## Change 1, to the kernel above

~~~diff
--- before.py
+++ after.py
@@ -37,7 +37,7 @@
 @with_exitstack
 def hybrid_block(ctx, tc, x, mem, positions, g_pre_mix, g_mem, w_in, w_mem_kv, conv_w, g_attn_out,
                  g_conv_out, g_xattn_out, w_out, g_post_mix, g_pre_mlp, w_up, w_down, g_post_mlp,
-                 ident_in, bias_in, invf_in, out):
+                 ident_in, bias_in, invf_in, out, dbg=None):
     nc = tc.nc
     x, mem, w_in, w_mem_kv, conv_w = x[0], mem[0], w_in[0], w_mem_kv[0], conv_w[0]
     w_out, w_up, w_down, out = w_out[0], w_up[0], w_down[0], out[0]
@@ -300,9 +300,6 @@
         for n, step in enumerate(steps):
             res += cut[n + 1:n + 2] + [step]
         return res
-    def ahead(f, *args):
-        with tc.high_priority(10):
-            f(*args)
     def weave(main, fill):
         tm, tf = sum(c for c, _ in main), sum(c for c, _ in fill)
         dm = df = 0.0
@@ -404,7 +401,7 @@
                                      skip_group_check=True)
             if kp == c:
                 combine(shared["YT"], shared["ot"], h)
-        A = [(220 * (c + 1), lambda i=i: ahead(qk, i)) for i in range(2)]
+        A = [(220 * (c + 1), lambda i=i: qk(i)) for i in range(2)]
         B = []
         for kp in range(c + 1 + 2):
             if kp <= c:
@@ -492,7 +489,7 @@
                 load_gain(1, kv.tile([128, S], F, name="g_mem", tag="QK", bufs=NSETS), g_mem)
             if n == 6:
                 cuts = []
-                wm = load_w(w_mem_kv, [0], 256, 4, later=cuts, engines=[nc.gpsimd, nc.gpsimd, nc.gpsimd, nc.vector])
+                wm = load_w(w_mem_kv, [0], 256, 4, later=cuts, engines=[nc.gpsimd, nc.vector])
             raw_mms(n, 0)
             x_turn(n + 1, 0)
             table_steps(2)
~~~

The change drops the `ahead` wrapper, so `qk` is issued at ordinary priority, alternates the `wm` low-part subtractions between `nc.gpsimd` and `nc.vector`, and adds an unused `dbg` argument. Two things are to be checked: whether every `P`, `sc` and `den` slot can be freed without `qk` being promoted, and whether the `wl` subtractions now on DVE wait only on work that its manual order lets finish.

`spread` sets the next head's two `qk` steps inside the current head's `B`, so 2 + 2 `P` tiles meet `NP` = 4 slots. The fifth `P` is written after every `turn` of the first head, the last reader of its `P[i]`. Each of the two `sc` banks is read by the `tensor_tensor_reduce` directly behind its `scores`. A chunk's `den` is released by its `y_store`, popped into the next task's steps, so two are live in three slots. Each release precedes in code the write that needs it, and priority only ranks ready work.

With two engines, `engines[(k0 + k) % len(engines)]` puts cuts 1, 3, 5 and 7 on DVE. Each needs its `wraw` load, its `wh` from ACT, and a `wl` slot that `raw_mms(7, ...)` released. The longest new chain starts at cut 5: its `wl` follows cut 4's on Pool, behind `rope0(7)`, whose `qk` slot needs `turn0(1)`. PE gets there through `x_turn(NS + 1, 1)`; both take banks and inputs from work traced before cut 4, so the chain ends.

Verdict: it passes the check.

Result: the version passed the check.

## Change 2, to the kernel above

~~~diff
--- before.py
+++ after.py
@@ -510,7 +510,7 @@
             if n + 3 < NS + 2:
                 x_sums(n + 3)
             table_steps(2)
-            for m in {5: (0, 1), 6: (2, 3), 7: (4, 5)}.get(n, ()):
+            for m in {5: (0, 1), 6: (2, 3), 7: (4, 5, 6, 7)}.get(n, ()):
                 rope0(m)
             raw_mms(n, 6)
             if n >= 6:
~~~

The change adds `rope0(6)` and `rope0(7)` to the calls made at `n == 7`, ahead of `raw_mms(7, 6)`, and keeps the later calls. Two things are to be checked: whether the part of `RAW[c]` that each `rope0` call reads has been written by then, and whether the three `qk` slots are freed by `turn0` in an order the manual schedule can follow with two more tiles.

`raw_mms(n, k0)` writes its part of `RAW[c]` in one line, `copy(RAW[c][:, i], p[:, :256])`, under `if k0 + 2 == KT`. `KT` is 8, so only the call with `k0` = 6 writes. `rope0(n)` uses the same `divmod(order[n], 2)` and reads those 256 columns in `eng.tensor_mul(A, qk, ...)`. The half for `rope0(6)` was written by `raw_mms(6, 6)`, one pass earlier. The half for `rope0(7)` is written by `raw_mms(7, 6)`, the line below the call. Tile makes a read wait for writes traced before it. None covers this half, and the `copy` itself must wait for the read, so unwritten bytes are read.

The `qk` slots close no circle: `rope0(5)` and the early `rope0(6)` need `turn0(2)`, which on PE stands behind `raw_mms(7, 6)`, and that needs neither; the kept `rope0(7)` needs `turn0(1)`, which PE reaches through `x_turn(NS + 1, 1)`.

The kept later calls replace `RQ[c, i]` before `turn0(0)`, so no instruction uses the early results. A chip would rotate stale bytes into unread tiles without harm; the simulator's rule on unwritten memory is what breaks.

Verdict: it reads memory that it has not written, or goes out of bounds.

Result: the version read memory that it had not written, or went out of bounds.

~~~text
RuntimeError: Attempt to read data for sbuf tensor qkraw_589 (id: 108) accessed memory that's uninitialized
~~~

• • • • •

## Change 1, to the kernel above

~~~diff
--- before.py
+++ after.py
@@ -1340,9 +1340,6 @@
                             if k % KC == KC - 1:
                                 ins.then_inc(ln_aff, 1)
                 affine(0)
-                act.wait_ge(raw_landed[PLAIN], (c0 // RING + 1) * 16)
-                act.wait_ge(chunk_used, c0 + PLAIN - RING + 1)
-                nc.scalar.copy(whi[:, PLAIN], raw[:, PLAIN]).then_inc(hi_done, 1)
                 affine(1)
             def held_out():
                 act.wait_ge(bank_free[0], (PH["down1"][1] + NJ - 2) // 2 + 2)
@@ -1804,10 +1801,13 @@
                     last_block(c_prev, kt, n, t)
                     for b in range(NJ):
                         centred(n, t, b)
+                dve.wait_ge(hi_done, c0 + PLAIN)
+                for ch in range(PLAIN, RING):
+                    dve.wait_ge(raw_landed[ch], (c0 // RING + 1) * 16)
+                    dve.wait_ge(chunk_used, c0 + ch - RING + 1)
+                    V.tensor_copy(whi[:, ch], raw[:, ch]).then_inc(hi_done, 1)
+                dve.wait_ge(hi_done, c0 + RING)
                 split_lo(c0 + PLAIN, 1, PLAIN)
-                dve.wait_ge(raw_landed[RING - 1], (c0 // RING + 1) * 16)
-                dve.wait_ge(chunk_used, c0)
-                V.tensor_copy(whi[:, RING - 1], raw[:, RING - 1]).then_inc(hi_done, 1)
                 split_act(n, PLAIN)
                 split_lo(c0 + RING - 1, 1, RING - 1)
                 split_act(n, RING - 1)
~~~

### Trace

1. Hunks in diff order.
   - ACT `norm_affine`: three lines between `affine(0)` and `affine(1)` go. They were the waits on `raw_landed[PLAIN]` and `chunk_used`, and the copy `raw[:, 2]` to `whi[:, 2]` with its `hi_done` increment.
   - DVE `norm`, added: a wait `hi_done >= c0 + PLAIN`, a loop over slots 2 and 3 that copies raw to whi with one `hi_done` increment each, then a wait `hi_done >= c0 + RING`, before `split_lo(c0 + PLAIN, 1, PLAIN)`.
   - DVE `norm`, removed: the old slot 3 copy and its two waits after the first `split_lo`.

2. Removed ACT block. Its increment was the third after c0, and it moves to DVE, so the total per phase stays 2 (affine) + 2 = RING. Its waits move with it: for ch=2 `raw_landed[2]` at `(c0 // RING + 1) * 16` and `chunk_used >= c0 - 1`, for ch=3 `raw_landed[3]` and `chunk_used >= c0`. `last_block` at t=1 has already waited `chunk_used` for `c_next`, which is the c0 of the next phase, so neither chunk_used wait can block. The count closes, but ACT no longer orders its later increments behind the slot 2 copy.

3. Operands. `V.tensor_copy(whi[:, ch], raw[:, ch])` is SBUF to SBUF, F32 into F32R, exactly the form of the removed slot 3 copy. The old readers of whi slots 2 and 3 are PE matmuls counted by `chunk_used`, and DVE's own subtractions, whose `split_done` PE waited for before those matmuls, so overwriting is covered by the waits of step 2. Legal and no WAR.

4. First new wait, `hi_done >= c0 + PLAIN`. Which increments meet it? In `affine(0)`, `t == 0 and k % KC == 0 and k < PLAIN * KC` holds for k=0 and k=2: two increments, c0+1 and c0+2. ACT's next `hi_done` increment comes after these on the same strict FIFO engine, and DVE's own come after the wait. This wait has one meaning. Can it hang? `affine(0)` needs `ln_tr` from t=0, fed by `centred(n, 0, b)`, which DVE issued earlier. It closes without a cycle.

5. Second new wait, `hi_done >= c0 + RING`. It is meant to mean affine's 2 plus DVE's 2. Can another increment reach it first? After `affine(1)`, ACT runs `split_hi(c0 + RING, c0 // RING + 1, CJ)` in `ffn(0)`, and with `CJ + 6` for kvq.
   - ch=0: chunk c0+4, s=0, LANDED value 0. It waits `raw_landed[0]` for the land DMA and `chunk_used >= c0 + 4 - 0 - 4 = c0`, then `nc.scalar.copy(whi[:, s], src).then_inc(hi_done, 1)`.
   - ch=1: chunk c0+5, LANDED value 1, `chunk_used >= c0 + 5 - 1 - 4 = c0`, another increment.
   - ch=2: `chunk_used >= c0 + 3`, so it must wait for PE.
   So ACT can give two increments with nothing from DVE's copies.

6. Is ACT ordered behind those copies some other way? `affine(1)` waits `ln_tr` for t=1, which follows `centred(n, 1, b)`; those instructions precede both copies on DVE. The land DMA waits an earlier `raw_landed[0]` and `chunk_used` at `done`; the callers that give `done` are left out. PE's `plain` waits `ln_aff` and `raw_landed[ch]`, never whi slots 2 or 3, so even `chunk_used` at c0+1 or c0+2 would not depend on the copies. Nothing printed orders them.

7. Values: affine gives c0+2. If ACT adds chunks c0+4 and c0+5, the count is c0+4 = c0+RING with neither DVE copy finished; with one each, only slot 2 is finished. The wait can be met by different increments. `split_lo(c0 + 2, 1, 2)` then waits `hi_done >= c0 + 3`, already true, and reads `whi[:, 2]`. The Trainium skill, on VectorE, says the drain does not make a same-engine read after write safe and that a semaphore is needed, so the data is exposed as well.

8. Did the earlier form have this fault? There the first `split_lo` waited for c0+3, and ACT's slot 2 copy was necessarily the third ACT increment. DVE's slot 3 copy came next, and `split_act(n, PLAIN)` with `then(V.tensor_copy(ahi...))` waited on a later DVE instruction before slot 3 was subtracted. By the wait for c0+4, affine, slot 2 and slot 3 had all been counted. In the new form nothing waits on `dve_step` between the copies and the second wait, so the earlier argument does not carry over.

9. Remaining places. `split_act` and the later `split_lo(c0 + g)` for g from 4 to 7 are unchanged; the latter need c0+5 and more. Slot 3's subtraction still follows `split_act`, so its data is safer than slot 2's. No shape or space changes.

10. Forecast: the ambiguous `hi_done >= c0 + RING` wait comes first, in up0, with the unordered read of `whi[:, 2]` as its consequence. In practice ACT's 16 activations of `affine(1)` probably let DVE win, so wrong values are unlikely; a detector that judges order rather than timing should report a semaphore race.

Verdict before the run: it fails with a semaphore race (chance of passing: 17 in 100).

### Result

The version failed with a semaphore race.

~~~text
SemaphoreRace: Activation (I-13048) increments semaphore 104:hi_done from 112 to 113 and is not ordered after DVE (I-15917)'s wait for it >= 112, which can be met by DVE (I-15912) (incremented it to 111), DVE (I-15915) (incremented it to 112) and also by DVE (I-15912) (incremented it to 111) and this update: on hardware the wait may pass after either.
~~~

• • • • •

• **What this task involves**
Copy each line of the records that has "than" in it.

• **Answer section**
9. Remaining places. `split_act` and the later `split_lo(c0 + g)` for g from 4 to 7 are unchanged; the latter need c0+5 and more. Slot 3's subtraction still follows `split_act`, so its data is safer than slot 2's. No shape or space changes.
10. Forecast: the ambiguous `hi_done >= c0 + RING` wait comes first, in up0, with the unordered read of `whi[:, 2]` as its consequence. In practice ACT's 16 activations of `affine(1)` probably let DVE win, so wrong values are unlikely; a detector that judges order rather than timing should report a semaphore race.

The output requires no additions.